Task material →
━━━━━━━━━━━━━━━━

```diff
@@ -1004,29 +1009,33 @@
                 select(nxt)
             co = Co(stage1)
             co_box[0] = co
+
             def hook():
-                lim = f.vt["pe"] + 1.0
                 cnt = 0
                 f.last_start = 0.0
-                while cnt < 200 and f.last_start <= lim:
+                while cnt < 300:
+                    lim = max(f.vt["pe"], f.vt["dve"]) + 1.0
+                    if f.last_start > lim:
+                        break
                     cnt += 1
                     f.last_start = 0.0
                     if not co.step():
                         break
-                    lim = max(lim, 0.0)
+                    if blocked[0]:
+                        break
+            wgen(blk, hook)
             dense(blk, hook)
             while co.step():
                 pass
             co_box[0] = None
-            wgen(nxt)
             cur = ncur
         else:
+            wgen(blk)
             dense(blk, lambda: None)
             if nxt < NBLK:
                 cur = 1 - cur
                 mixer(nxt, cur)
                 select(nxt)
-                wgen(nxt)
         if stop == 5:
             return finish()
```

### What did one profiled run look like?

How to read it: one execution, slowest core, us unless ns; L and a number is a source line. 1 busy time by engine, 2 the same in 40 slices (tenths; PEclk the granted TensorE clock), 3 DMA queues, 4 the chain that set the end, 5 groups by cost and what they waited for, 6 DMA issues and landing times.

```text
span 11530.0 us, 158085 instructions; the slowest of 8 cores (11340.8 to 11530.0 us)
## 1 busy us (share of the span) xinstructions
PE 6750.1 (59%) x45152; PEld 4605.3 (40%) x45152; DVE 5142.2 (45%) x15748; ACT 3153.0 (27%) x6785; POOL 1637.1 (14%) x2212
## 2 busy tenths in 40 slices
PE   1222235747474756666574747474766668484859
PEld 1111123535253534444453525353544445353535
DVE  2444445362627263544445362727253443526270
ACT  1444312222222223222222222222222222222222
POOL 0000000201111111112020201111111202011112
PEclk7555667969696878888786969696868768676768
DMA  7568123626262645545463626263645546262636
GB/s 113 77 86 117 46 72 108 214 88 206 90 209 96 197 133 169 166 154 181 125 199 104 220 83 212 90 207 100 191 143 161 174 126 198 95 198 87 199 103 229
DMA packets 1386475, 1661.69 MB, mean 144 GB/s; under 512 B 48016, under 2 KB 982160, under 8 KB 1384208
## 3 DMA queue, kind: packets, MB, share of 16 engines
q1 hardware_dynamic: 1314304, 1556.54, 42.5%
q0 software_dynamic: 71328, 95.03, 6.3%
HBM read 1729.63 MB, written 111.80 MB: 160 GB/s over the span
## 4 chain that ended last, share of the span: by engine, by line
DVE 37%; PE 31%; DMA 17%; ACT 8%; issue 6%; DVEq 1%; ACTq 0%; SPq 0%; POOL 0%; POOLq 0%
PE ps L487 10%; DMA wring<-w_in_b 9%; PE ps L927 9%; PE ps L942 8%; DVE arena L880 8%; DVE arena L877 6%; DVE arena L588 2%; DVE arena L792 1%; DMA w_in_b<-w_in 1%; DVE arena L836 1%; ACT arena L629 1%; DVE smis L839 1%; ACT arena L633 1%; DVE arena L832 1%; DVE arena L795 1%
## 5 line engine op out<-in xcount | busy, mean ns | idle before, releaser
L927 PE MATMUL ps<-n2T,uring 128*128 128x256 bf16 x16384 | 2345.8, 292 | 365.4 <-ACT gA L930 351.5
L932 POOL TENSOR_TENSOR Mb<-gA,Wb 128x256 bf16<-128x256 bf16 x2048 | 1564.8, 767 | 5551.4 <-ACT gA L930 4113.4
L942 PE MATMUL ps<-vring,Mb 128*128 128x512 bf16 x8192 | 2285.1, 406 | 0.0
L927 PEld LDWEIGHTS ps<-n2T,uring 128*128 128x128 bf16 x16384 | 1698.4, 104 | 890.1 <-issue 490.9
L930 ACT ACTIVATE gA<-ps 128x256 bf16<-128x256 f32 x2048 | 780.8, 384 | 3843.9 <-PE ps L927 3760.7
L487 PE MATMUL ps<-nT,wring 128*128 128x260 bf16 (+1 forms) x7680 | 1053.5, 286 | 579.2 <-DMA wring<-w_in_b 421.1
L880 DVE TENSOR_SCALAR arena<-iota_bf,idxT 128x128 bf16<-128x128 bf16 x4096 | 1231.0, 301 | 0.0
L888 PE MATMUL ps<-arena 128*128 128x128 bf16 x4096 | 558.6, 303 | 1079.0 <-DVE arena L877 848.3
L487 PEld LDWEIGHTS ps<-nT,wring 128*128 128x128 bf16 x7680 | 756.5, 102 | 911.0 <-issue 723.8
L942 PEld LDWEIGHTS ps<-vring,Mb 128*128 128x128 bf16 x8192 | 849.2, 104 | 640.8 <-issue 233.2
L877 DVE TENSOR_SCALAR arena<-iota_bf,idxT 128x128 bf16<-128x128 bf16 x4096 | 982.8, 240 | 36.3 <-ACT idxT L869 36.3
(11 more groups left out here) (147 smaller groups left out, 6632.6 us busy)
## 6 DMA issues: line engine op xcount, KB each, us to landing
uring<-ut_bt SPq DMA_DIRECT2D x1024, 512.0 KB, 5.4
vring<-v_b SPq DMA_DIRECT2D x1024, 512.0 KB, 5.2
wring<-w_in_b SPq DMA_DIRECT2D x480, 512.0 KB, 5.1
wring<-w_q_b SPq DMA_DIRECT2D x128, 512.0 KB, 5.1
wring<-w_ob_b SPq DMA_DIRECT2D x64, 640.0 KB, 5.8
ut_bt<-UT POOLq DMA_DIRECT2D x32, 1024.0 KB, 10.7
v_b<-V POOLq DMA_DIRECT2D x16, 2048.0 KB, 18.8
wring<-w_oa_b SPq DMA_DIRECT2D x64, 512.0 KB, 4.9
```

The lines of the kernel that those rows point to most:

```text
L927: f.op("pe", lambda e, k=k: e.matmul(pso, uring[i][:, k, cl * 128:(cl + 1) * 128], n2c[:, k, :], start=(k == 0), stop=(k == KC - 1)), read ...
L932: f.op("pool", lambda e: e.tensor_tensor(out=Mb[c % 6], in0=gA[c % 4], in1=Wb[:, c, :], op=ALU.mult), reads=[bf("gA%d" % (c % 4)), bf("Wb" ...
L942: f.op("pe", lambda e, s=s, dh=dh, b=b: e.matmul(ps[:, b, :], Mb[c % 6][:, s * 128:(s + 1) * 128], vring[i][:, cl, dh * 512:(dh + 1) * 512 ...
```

━━━━━━━━━━━━━━━━

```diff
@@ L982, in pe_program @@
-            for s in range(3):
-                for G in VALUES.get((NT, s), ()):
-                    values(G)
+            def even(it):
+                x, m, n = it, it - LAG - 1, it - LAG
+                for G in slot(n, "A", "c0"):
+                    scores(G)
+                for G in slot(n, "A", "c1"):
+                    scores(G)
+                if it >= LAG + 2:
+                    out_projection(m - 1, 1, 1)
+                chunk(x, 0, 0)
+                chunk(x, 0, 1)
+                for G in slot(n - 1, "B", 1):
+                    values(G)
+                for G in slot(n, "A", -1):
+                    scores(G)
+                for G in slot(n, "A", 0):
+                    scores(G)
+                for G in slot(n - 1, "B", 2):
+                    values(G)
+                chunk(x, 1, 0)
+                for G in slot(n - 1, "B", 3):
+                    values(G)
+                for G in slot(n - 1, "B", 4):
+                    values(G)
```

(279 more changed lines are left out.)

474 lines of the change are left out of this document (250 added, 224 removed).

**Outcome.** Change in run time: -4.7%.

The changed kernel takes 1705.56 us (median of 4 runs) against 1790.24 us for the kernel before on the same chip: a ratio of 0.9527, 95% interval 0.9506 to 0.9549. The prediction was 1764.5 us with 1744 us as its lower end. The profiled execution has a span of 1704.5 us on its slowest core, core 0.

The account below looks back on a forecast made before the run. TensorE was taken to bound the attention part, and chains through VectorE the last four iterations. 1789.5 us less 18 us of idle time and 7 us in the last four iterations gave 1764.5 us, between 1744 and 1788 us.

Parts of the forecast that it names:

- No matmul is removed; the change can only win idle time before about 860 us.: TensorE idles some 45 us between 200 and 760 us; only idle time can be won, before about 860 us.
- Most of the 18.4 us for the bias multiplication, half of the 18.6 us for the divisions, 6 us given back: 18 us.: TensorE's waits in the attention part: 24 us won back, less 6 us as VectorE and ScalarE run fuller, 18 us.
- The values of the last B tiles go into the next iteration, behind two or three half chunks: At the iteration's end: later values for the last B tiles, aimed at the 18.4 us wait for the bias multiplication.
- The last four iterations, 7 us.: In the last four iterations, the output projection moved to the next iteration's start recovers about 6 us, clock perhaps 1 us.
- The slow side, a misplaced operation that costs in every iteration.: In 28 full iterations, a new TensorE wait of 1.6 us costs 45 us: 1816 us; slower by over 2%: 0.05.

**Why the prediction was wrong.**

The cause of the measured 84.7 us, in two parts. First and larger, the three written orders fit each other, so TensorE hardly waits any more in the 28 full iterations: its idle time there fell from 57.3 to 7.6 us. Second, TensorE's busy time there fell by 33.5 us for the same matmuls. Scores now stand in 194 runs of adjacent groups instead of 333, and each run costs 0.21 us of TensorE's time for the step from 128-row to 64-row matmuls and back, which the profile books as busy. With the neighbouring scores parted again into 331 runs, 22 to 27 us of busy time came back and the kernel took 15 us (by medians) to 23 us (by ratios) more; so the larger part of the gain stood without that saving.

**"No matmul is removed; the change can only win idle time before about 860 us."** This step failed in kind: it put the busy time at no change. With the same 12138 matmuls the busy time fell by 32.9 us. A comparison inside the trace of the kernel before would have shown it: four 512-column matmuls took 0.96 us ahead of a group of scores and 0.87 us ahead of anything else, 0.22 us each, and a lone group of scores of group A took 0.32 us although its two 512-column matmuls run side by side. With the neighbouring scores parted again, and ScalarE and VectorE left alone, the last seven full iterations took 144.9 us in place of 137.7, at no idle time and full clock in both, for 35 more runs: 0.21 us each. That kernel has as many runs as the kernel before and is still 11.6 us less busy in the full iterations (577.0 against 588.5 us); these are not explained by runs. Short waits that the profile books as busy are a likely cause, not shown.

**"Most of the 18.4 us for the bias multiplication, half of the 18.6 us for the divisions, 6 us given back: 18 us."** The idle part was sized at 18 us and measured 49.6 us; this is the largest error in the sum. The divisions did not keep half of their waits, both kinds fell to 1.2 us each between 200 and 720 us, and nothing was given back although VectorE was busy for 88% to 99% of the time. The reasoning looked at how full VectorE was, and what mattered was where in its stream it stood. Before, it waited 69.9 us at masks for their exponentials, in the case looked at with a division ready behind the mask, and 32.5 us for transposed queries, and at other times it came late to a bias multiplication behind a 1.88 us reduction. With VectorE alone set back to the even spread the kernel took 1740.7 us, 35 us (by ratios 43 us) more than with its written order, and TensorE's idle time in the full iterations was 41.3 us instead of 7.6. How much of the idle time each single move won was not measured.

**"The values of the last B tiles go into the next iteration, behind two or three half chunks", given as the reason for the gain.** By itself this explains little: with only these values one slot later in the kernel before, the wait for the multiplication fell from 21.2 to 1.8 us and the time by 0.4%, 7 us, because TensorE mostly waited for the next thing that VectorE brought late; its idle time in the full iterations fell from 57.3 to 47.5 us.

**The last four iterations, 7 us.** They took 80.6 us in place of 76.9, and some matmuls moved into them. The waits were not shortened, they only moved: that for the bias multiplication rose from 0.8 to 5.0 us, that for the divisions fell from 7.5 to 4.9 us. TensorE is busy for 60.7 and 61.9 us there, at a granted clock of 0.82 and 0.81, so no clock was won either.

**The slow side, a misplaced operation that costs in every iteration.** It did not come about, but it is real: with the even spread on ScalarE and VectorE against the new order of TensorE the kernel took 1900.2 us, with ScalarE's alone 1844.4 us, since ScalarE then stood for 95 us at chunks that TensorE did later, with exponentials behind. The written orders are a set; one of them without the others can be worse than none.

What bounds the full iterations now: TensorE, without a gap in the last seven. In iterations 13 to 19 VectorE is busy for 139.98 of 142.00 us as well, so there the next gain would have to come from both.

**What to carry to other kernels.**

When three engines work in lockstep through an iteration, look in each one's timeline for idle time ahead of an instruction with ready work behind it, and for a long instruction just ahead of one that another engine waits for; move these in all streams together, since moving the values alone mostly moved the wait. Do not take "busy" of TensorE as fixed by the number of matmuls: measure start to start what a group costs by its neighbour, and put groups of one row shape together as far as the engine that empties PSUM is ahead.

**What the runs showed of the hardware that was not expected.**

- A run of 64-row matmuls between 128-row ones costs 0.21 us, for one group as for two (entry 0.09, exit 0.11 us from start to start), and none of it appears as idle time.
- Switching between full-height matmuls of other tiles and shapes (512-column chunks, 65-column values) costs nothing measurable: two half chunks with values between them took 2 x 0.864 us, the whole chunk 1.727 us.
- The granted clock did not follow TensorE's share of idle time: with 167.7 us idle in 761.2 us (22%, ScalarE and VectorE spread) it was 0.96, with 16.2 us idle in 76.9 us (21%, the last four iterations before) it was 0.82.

━━━━━━━━━━━━━━━━

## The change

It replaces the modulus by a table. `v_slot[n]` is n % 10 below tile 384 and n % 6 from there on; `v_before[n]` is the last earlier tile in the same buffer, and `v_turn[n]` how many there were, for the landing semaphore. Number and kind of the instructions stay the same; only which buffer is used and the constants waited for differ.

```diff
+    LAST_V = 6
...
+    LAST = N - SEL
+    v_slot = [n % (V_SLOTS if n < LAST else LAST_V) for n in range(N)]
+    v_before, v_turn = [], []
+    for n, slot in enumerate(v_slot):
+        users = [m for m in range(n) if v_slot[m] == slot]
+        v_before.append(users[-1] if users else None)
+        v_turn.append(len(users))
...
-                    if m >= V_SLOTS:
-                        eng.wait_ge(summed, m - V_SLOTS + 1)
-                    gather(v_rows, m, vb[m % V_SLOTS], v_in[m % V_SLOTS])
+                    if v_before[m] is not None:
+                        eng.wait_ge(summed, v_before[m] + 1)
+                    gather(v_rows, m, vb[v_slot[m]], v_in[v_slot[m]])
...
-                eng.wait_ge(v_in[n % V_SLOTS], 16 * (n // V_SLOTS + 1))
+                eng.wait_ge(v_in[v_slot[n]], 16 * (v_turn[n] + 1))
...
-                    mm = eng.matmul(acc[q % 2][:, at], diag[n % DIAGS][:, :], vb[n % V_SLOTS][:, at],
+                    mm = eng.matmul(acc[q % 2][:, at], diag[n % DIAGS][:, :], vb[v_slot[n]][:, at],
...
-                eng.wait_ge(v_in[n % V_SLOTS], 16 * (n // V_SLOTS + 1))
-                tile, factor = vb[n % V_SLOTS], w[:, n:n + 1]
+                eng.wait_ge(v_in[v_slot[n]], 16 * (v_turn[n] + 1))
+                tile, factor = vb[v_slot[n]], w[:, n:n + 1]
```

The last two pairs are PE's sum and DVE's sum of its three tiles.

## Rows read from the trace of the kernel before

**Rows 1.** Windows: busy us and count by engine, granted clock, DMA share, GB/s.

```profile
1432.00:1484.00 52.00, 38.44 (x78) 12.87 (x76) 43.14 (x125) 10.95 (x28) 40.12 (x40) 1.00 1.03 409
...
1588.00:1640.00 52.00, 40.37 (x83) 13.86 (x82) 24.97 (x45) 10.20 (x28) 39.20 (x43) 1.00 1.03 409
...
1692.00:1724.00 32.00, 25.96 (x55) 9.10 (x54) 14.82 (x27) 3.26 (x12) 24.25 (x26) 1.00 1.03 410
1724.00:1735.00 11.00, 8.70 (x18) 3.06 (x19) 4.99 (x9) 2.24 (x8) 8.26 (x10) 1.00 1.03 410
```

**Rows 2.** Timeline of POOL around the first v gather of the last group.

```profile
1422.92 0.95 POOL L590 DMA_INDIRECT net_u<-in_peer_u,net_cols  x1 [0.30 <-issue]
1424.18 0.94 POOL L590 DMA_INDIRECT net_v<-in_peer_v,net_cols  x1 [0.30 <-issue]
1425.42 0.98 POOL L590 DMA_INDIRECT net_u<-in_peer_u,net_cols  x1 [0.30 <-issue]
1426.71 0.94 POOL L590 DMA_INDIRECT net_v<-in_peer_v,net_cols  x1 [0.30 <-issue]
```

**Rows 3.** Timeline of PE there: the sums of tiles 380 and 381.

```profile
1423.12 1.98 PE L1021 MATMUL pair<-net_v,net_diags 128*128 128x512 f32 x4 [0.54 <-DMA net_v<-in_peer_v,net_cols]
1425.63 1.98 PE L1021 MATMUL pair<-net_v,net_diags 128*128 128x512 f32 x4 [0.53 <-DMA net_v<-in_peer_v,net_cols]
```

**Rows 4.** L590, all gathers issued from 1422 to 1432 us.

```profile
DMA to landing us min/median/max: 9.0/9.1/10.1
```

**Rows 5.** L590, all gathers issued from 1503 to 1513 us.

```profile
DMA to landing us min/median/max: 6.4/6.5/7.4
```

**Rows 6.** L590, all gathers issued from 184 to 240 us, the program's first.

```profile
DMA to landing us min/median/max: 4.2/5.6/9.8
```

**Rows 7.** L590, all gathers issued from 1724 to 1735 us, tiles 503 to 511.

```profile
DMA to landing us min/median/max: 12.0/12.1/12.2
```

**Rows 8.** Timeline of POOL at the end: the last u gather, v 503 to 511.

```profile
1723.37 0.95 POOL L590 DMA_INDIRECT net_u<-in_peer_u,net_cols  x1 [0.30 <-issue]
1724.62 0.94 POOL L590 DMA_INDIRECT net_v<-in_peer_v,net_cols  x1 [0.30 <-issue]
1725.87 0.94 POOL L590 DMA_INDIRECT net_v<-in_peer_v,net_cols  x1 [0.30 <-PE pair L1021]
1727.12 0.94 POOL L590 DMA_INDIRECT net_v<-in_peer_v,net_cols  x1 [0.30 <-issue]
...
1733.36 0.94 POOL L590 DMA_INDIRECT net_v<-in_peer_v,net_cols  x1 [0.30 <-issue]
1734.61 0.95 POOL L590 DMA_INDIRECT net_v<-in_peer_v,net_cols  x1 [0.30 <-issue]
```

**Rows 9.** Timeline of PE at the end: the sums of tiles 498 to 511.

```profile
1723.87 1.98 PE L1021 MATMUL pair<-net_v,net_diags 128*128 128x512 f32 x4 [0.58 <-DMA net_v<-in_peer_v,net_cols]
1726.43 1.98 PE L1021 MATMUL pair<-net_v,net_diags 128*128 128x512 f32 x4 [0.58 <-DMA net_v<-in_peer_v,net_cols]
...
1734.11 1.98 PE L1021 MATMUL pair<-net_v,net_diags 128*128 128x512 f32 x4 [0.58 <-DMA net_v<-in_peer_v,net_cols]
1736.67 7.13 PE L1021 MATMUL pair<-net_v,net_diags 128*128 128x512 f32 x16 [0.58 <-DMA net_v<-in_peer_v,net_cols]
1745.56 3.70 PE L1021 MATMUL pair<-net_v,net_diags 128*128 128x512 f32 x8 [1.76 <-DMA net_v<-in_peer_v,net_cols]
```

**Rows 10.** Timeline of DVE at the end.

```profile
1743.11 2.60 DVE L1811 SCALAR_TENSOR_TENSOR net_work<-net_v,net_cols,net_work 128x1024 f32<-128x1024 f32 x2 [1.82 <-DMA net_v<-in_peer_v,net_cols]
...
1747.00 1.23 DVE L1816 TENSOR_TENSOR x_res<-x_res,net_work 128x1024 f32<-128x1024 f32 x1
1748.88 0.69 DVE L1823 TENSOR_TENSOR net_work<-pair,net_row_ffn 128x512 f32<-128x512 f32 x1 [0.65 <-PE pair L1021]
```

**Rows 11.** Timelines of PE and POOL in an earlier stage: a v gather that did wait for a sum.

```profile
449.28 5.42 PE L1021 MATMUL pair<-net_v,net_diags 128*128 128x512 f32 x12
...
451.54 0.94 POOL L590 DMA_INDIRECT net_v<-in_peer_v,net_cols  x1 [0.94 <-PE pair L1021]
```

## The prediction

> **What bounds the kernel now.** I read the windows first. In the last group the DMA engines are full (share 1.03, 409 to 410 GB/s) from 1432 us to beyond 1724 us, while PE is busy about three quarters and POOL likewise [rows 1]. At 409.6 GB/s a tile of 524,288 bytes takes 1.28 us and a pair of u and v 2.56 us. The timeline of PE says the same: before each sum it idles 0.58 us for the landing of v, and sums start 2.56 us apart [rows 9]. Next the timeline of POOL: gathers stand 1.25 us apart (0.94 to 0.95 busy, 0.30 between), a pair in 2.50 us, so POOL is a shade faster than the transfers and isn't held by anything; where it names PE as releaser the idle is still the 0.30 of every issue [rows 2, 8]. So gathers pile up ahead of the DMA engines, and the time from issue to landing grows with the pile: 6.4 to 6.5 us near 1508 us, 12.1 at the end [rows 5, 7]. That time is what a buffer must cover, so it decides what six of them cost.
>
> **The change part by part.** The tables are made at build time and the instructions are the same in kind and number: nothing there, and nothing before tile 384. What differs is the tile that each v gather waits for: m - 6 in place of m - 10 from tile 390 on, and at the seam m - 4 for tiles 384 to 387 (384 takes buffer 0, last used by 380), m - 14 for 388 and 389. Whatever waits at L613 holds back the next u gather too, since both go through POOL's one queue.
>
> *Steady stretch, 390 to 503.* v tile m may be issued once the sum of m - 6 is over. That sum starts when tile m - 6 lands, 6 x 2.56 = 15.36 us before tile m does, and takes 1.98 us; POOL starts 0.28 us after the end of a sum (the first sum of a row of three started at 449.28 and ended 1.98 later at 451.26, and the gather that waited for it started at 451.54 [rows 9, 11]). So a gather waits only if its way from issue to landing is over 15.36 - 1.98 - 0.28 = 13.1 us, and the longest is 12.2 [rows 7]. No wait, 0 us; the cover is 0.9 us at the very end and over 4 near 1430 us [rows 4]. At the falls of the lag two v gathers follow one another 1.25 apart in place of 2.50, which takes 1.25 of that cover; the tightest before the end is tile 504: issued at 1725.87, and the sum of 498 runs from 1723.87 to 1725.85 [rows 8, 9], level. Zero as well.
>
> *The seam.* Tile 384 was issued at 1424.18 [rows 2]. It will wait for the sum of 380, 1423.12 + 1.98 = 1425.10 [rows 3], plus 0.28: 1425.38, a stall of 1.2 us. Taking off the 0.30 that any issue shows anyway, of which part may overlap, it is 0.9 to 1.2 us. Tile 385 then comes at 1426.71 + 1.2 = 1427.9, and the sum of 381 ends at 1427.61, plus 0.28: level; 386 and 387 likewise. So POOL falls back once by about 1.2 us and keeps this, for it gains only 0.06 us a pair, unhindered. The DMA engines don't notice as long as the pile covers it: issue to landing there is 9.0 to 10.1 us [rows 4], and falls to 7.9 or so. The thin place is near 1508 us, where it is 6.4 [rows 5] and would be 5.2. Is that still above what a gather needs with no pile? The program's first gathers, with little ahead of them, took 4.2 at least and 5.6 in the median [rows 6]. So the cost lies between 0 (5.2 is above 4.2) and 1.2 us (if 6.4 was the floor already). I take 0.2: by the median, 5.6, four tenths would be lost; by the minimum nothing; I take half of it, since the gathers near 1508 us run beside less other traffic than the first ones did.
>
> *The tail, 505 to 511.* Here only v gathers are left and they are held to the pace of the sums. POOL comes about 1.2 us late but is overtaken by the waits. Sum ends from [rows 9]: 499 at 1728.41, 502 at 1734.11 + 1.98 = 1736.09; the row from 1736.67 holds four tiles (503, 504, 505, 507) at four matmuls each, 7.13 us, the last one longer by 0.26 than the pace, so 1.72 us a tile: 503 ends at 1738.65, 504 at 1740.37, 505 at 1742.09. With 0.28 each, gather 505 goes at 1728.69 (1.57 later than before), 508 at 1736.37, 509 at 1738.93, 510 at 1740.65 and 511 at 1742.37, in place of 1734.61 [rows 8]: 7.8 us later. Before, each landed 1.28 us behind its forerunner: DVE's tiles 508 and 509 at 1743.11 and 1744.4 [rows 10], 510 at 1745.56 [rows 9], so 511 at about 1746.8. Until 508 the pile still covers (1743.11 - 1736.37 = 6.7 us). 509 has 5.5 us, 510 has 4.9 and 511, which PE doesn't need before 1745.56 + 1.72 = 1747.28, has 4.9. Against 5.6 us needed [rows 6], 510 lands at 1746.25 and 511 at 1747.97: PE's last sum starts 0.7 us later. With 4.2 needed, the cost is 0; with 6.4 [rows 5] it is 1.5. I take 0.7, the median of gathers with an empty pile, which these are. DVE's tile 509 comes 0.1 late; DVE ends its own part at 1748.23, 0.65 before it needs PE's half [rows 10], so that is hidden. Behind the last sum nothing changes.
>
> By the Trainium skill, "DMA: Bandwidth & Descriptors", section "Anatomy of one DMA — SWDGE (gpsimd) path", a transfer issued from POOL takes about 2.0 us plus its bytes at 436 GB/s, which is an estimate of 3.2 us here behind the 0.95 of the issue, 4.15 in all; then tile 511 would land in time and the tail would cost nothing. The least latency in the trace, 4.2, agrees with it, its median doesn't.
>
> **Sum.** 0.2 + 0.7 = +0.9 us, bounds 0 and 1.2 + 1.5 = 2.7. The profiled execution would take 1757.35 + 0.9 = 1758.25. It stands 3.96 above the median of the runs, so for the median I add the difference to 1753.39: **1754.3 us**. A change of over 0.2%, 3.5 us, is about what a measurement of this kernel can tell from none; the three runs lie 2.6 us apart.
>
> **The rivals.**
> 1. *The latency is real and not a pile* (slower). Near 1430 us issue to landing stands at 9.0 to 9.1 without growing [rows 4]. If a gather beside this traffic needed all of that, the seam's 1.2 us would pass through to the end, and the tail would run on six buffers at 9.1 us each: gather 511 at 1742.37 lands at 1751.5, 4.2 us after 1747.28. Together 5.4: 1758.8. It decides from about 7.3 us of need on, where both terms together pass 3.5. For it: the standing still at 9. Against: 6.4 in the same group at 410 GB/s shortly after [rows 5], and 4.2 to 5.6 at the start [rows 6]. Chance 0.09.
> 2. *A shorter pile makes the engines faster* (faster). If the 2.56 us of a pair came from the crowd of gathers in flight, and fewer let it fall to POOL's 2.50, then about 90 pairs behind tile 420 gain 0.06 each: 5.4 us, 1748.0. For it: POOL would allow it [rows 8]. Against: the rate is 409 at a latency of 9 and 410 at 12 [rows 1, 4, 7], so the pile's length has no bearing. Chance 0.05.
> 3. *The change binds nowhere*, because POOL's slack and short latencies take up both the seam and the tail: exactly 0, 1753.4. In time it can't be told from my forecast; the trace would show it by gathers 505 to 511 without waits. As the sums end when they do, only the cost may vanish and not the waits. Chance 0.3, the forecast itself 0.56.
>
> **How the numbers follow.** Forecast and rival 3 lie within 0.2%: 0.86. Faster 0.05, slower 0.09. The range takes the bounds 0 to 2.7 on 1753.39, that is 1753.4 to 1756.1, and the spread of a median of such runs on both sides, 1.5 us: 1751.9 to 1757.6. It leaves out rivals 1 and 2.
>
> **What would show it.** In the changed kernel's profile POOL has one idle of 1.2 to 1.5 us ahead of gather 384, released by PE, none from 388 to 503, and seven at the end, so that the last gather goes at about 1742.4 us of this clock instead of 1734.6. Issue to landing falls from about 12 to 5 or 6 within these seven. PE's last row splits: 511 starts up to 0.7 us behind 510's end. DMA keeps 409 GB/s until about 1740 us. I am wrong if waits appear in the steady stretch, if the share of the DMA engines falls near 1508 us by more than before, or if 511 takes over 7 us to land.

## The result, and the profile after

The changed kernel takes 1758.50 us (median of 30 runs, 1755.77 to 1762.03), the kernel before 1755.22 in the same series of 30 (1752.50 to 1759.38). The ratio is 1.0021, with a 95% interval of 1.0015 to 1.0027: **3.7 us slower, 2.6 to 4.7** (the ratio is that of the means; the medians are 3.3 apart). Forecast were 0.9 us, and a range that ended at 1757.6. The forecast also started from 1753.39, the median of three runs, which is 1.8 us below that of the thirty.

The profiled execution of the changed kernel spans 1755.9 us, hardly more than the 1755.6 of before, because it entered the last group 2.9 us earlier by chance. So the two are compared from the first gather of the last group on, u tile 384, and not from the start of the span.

━━━━━━━━━━━━━━━━

Assignment → From the records above, transcribe exactly the run of lines that opens with the line holding "474 lines of" and closes with the line holding "prediction was wrong.**", both included.

The answer →
474 lines of the change are left out of this document (250 added, 224 removed).

**Outcome.** Change in run time: -4.7%.

The changed kernel takes 1705.56 us (median of 4 runs) against 1790.24 us for the kernel before on the same chip: a ratio of 0.9527, 95% interval 0.9506 to 0.9549. The prediction was 1764.5 us with 1744 us as its lower end. The profiled execution has a span of 1704.5 us on its slowest core, core 0.

The account below looks back on a forecast made before the run. TensorE was taken to bound the attention part, and chains through VectorE the last four iterations. 1789.5 us less 18 us of idle time and 7 us in the last four iterations gave 1764.5 us, between 1744 and 1788 us.

Parts of the forecast that it names:

- No matmul is removed; the change can only win idle time before about 860 us.: TensorE idles some 45 us between 200 and 760 us; only idle time can be won, before about 860 us.
- Most of the 18.4 us for the bias multiplication, half of the 18.6 us for the divisions, 6 us given back: 18 us.: TensorE's waits in the attention part: 24 us won back, less 6 us as VectorE and ScalarE run fuller, 18 us.
- The values of the last B tiles go into the next iteration, behind two or three half chunks: At the iteration's end: later values for the last B tiles, aimed at the 18.4 us wait for the bias multiplication.
- The last four iterations, 7 us.: In the last four iterations, the output projection moved to the next iteration's start recovers about 6 us, clock perhaps 1 us.
- The slow side, a misplaced operation that costs in every iteration.: In 28 full iterations, a new TensorE wait of 1.6 us costs 45 us: 1816 us; slower by over 2%: 0.05.

**Why the prediction was wrong.**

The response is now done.